Top of LISTED ENTRIES

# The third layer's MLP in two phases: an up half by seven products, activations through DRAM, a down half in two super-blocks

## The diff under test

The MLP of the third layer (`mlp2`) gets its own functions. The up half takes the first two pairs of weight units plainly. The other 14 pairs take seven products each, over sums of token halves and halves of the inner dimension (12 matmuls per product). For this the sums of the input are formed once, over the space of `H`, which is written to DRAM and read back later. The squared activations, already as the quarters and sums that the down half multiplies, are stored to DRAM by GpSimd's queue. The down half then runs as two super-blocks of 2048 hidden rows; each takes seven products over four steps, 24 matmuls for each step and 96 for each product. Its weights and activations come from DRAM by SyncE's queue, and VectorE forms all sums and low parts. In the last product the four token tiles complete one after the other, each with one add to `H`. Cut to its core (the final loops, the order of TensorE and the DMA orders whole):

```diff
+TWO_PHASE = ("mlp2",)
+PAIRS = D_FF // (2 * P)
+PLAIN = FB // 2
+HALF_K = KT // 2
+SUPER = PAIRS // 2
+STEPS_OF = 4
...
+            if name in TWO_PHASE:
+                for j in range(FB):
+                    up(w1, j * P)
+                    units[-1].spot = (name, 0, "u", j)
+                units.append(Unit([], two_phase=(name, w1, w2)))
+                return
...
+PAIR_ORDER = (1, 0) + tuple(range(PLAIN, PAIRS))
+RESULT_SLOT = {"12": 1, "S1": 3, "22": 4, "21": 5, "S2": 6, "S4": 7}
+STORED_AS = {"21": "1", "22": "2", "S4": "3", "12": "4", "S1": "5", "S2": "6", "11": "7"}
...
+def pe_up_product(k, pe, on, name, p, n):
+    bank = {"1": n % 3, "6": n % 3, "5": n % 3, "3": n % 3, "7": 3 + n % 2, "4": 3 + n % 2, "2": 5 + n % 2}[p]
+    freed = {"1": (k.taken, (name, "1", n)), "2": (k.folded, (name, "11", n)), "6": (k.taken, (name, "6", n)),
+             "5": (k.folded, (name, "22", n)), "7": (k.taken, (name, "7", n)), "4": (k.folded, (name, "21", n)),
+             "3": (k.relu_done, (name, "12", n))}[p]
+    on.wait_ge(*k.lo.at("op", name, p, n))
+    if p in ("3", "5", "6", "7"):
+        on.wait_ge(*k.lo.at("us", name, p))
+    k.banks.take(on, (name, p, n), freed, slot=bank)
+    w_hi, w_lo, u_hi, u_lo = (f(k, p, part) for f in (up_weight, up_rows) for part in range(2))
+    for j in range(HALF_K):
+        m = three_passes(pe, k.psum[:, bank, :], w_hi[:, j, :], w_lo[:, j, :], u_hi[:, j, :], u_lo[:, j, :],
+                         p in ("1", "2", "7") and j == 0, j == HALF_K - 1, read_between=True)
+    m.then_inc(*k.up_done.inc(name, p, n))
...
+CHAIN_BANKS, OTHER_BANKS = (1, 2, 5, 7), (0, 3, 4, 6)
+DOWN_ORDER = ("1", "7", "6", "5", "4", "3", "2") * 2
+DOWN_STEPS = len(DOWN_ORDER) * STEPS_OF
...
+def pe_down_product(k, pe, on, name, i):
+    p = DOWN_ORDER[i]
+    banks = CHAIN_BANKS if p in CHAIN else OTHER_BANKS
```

Bottom of LISTED ENTRIES
Top of LISTED ENTRIES

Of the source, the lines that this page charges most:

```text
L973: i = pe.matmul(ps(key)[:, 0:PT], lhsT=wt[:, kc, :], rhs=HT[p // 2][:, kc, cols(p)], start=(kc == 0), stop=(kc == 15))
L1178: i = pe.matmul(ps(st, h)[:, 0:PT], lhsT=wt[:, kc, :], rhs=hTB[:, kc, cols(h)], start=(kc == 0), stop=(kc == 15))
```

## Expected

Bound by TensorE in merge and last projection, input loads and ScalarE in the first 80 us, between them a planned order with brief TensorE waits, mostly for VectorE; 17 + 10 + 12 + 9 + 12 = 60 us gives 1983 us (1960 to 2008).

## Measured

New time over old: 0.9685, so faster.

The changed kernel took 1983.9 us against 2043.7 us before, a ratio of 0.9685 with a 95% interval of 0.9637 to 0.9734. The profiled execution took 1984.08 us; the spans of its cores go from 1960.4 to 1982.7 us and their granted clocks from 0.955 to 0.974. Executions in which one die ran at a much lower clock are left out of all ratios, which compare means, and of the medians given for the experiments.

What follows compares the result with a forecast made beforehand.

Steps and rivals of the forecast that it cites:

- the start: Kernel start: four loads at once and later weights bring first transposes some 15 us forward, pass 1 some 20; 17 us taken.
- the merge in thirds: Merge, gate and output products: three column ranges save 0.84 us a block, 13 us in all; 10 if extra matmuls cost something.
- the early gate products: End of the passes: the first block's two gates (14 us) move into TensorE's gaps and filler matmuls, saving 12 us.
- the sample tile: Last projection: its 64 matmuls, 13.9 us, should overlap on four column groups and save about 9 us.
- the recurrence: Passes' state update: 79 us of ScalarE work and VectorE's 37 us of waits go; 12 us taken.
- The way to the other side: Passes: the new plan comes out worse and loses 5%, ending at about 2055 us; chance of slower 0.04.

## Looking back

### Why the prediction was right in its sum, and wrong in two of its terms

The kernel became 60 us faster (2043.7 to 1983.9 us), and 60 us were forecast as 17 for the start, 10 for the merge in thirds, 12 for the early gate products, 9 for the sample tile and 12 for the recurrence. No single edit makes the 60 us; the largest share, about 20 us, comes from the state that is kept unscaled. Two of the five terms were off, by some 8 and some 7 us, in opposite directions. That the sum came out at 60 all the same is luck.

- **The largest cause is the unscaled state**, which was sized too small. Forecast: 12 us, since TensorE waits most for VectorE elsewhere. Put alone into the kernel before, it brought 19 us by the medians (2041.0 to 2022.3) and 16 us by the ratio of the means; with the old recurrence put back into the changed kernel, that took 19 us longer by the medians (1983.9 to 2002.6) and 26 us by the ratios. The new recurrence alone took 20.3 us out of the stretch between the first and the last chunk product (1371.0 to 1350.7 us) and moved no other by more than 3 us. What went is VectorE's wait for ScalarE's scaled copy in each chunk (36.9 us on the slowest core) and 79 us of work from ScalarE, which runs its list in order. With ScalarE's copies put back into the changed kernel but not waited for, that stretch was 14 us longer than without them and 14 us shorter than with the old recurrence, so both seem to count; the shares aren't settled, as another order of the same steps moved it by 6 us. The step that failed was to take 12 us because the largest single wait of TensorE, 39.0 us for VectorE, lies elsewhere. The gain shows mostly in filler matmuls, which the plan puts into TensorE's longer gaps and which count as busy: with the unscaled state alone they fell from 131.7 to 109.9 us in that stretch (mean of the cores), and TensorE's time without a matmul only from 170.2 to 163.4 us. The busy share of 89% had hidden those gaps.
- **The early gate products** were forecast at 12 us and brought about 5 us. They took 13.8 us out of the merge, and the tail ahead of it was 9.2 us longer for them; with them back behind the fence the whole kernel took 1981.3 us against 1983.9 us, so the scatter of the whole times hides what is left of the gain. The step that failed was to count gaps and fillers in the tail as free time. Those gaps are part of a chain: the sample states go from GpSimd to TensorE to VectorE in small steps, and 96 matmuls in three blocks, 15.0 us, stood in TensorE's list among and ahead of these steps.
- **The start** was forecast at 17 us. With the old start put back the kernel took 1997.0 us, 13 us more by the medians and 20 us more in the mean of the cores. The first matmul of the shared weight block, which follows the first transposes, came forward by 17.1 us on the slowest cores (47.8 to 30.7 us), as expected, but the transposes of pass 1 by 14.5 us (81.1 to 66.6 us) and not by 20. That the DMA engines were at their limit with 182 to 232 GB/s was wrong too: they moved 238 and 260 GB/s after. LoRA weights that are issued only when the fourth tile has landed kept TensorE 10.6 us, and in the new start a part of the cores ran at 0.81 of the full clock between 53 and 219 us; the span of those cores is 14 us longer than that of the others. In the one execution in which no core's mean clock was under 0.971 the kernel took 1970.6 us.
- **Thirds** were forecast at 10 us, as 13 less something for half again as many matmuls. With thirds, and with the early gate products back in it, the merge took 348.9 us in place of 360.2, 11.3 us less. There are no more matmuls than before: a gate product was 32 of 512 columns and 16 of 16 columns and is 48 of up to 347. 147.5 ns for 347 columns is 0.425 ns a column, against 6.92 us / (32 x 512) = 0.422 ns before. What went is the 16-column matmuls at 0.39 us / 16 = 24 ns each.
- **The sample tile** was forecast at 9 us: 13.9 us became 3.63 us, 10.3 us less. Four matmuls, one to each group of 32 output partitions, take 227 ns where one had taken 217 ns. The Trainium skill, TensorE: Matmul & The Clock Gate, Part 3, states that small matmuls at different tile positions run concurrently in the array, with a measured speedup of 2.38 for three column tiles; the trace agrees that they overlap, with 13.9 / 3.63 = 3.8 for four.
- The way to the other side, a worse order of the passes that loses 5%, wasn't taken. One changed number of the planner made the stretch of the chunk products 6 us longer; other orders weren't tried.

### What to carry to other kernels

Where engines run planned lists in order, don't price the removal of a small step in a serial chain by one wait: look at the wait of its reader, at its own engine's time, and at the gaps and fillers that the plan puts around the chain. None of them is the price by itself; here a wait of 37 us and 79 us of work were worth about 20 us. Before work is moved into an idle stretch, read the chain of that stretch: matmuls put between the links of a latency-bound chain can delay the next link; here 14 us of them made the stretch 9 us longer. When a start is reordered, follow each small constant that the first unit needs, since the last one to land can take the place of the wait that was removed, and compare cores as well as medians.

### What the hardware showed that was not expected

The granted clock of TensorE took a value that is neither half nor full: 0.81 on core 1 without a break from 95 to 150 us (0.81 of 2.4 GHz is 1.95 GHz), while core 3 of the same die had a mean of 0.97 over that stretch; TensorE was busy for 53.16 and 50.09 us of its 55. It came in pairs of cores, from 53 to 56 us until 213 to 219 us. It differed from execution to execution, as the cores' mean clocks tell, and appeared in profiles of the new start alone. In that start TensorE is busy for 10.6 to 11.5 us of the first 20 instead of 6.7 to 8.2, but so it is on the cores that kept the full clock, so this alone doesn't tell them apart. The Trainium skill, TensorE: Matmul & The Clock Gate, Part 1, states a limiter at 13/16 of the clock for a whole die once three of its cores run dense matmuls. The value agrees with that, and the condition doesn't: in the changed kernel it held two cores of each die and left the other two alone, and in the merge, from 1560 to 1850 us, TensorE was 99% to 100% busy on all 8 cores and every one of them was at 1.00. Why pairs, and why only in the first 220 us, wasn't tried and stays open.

Bottom of LISTED ENTRIES

→ **WHAT IS EXPECTED**
Using the records above, restate word for word the lines from the one with "Steps and rivals" through the one with "The kernel became", both included.

→ **SOLUTION**
Steps and rivals of the forecast that it cites:

- the start: Kernel start: four loads at once and later weights bring first transposes some 15 us forward, pass 1 some 20; 17 us taken.
- the merge in thirds: Merge, gate and output products: three column ranges save 0.84 us a block, 13 us in all; 10 if extra matmuls cost something.
- the early gate products: End of the passes: the first block's two gates (14 us) move into TensorE's gaps and filler matmuls, saving 12 us.
- the sample tile: Last projection: its 64 matmuls, 13.9 us, should overlap on four column groups and save about 9 us.
- the recurrence: Passes' state update: 79 us of ScalarE work and VectorE's 37 us of waits go; 12 us taken.
- The way to the other side: Passes: the new plan comes out worse and loses 5%, ending at about 2055 us; chance of slower 0.04.

## Looking back

### Why the prediction was right in its sum, and wrong in two of its terms

The kernel became 60 us faster (2043.7 to 1983.9 us), and 60 us were forecast as 17 for the start, 10 for the merge in thirds, 12 for the early gate products, 9 for the sample tile and 12 for the recurrence. No single edit makes the 60 us; the largest share, about 20 us, comes from the state that is kept unscaled. Two of the five terms were off, by some 8 and some 7 us, in opposite directions. That the sum came out at 60 all the same is luck.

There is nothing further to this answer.